■ **SUPPLIED INFORMATION**

• • •

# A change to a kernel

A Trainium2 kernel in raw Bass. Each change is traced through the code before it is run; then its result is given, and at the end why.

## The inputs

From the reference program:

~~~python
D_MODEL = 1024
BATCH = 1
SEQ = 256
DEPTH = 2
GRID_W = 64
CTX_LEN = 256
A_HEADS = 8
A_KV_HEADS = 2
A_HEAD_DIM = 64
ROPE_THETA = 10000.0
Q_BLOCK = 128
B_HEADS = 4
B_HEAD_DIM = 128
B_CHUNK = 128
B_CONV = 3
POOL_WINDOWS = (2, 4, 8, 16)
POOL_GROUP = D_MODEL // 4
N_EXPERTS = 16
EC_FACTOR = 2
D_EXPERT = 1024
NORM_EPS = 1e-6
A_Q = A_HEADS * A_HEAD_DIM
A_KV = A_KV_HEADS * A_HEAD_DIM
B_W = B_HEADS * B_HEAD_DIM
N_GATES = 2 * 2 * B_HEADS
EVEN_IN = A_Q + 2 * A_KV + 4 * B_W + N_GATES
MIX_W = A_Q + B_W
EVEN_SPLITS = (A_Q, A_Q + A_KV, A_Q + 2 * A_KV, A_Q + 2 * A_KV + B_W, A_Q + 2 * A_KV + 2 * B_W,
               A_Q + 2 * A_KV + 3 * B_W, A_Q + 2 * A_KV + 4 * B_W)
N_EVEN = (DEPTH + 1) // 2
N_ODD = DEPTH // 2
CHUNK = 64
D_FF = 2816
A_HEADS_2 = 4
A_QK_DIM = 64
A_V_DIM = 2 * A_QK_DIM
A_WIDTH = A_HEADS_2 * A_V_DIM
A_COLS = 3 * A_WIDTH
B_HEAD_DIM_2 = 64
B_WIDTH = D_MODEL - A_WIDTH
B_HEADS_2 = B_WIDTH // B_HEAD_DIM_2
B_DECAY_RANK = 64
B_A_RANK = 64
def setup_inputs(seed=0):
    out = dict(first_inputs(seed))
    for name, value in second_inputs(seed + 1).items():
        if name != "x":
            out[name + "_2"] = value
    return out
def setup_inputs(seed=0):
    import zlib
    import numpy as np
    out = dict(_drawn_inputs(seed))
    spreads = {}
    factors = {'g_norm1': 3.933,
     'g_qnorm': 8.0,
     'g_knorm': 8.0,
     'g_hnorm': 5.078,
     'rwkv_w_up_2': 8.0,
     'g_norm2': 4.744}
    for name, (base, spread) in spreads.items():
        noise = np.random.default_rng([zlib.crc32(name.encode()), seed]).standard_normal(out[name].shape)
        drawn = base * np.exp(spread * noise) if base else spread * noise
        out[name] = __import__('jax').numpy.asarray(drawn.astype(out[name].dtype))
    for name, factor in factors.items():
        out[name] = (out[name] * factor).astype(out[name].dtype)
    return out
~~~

• • •

■ **EXERCISE GOAL**
Of the lines above, output exactly those from the line bearing "B_CHUNK = 128" through the line bearing "EVEN_IN = A_Q + 2 * A_KV + 4 * B_W + N_GATES", inclusive.

■ **ANSWER FOR THIS EXERCISE**
B_CHUNK = 128
B_CONV = 3
POOL_WINDOWS = (2, 4, 8, 16)
POOL_GROUP = D_MODEL // 4
N_EXPERTS = 16
EC_FACTOR = 2
D_EXPERT = 1024
NORM_EPS = 1e-6
A_Q = A_HEADS * A_HEAD_DIM
A_KV = A_KV_HEADS * A_HEAD_DIM
B_W = B_HEADS * B_HEAD_DIM
N_GATES = 2 * 2 * B_HEADS
EVEN_IN = A_Q + 2 * A_KV + 4 * B_W + N_GATES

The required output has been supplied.